▼

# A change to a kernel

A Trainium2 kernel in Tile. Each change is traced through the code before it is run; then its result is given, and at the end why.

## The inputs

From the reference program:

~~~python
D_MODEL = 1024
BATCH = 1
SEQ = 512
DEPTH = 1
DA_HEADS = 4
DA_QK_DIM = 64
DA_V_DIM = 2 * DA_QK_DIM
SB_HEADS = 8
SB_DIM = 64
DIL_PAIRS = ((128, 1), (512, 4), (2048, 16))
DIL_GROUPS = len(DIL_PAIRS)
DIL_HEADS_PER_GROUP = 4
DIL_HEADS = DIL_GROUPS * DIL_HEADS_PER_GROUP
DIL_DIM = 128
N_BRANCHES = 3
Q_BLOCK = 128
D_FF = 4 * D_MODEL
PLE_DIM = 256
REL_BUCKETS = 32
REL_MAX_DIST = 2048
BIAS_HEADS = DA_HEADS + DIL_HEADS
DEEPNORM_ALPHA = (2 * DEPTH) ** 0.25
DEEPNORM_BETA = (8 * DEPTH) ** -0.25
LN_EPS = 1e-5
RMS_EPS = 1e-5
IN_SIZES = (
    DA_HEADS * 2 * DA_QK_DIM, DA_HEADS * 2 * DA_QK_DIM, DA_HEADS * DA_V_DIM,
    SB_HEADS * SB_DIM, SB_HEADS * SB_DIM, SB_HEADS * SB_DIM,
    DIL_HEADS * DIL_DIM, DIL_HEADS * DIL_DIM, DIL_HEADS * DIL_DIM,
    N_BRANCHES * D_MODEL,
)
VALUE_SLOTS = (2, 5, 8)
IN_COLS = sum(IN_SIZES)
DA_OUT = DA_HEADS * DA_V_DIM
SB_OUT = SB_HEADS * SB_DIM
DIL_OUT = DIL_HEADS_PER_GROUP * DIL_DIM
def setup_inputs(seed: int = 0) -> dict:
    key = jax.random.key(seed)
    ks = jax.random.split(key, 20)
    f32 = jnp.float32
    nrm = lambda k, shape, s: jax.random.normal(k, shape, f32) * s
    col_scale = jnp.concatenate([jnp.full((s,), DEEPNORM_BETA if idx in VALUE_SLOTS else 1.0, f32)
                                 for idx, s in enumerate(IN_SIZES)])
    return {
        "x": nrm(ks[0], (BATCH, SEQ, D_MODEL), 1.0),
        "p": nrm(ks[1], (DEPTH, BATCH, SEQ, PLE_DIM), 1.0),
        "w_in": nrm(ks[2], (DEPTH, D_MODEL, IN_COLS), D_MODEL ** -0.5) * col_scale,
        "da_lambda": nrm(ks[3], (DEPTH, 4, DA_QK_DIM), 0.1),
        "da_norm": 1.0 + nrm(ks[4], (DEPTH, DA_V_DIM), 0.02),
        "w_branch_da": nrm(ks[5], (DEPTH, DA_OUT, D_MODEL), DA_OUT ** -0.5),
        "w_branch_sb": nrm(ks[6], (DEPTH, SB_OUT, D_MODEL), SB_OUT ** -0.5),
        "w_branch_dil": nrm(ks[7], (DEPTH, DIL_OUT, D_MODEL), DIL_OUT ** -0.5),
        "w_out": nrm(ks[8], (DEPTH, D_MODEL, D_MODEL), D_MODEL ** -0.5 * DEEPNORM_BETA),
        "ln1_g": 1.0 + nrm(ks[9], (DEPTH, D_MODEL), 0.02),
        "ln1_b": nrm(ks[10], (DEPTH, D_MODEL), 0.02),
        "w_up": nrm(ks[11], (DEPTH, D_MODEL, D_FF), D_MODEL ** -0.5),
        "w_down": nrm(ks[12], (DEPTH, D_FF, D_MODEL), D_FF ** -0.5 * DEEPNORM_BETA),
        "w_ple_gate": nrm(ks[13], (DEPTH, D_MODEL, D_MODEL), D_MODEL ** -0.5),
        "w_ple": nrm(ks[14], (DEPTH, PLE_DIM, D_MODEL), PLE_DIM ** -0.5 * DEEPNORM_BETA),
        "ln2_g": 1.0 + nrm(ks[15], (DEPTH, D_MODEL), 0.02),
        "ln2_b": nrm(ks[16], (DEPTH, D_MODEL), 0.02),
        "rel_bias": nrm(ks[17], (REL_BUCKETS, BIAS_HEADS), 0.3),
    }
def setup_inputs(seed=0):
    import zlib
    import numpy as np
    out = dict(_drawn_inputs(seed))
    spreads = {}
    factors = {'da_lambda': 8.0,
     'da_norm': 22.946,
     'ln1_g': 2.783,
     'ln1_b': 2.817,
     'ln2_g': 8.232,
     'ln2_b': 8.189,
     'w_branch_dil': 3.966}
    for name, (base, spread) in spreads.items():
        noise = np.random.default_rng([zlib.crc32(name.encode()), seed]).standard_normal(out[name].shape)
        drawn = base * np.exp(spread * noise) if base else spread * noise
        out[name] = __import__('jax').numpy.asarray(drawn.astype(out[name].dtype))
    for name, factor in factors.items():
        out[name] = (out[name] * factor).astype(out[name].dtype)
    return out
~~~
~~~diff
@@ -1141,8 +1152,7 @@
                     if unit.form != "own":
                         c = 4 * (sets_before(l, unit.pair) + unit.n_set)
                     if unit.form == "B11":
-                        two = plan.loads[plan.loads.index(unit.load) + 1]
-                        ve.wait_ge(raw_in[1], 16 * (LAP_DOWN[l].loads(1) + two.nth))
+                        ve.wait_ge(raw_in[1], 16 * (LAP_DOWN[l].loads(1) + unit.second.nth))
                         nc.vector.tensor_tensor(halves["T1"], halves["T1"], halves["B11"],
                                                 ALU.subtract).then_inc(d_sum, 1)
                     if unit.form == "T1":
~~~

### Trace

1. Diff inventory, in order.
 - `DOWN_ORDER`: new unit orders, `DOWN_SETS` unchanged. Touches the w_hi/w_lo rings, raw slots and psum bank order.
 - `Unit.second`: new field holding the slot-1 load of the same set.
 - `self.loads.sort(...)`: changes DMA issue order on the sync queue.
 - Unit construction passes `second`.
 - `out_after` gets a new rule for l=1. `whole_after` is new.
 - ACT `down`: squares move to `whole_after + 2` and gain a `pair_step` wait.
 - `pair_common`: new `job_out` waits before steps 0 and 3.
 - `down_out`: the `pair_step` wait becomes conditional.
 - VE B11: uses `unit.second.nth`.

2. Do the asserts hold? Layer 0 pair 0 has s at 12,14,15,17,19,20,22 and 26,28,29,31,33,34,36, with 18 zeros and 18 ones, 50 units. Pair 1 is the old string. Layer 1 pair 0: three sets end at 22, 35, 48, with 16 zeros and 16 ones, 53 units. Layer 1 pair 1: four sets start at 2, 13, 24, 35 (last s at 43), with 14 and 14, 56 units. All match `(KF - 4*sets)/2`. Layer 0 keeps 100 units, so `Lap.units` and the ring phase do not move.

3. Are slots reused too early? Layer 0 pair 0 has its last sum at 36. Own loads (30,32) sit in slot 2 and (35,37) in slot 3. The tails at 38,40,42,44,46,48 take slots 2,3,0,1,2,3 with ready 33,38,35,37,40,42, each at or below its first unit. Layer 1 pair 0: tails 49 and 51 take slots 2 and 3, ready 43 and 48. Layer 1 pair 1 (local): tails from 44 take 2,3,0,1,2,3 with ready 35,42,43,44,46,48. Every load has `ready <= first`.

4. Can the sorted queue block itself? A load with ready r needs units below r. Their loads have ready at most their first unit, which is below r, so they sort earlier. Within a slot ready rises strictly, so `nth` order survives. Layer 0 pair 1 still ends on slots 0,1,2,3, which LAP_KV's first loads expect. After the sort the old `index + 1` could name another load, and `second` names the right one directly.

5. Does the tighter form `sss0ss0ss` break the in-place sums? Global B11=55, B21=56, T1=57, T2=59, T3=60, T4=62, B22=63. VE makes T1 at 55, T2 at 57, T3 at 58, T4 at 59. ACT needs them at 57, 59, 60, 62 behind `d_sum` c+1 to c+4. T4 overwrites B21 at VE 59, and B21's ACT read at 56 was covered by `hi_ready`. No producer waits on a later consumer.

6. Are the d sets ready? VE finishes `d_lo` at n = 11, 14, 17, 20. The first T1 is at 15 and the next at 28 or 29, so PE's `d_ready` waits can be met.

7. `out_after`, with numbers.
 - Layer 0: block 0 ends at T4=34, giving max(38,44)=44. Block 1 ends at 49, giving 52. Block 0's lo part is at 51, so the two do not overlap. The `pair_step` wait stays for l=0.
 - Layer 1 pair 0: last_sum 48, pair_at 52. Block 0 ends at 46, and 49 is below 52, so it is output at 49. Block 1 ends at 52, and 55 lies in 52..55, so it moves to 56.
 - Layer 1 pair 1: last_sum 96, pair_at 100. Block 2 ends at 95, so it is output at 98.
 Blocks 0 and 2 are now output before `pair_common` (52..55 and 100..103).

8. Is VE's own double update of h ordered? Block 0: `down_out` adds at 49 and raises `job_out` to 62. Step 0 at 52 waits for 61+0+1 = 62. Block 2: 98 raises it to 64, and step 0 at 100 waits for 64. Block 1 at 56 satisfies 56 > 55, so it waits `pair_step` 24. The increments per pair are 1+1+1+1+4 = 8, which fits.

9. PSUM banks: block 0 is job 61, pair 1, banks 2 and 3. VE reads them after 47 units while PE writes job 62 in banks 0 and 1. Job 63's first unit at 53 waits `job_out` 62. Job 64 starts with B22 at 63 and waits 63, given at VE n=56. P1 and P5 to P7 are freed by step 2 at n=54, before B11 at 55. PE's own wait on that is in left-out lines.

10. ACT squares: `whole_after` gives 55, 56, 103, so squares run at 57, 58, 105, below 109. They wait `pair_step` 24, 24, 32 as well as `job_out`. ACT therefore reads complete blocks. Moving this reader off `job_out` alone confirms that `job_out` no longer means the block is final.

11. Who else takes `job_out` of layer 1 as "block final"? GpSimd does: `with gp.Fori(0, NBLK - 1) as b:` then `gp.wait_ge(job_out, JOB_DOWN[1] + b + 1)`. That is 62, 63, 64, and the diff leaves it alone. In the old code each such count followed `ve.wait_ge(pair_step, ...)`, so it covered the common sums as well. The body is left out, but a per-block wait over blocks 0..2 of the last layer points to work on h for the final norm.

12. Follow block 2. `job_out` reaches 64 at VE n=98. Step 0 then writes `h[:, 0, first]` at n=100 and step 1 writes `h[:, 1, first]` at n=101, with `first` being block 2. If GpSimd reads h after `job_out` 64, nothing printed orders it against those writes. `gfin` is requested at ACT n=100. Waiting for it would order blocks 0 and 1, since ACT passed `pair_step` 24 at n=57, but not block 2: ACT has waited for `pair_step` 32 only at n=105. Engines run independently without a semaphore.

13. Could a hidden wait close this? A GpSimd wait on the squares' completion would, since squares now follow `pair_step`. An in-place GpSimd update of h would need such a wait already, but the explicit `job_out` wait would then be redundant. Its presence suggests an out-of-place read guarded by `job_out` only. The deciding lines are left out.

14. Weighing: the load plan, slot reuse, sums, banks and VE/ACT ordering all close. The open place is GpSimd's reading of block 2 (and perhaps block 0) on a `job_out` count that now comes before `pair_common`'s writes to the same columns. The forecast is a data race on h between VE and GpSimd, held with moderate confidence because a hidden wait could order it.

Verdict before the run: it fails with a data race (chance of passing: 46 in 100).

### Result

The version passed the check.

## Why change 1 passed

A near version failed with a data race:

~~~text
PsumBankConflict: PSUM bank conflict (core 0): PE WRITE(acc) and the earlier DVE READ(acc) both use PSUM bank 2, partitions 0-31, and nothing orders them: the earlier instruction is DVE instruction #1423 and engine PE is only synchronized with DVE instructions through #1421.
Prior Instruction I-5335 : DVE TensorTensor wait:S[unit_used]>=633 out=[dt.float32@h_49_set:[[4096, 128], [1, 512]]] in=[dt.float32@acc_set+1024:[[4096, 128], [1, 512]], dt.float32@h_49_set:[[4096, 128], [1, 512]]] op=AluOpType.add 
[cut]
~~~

▲

§ Your goal: Above this task is a listing. Restate, word for word and with nothing added, the lines from the one with "6. Are the d" through the one with "Blocks 0 and 2".

§ Output for this exercise:
6. Are the d sets ready? VE finishes `d_lo` at n = 11, 14, 17, 20. The first T1 is at 15 and the next at 28 or 29, so PE's `d_ready` waits can be met.

7. `out_after`, with numbers.
 - Layer 0: block 0 ends at T4=34, giving max(38,44)=44. Block 1 ends at 49, giving 52. Block 0's lo part is at 51, so the two do not overlap. The `pair_step` wait stays for l=0.
 - Layer 1 pair 0: last_sum 48, pair_at 52. Block 0 ends at 46, and 49 is below 52, so it is output at 49. Block 1 ends at 52, and 55 lies in 52..55, so it moves to 56.
 - Layer 1 pair 1: last_sum 96, pair_at 100. Block 2 ends at 95, so it is output at 98.
 Blocks 0 and 2 are now output before `pair_common` (52..55 and 100..103).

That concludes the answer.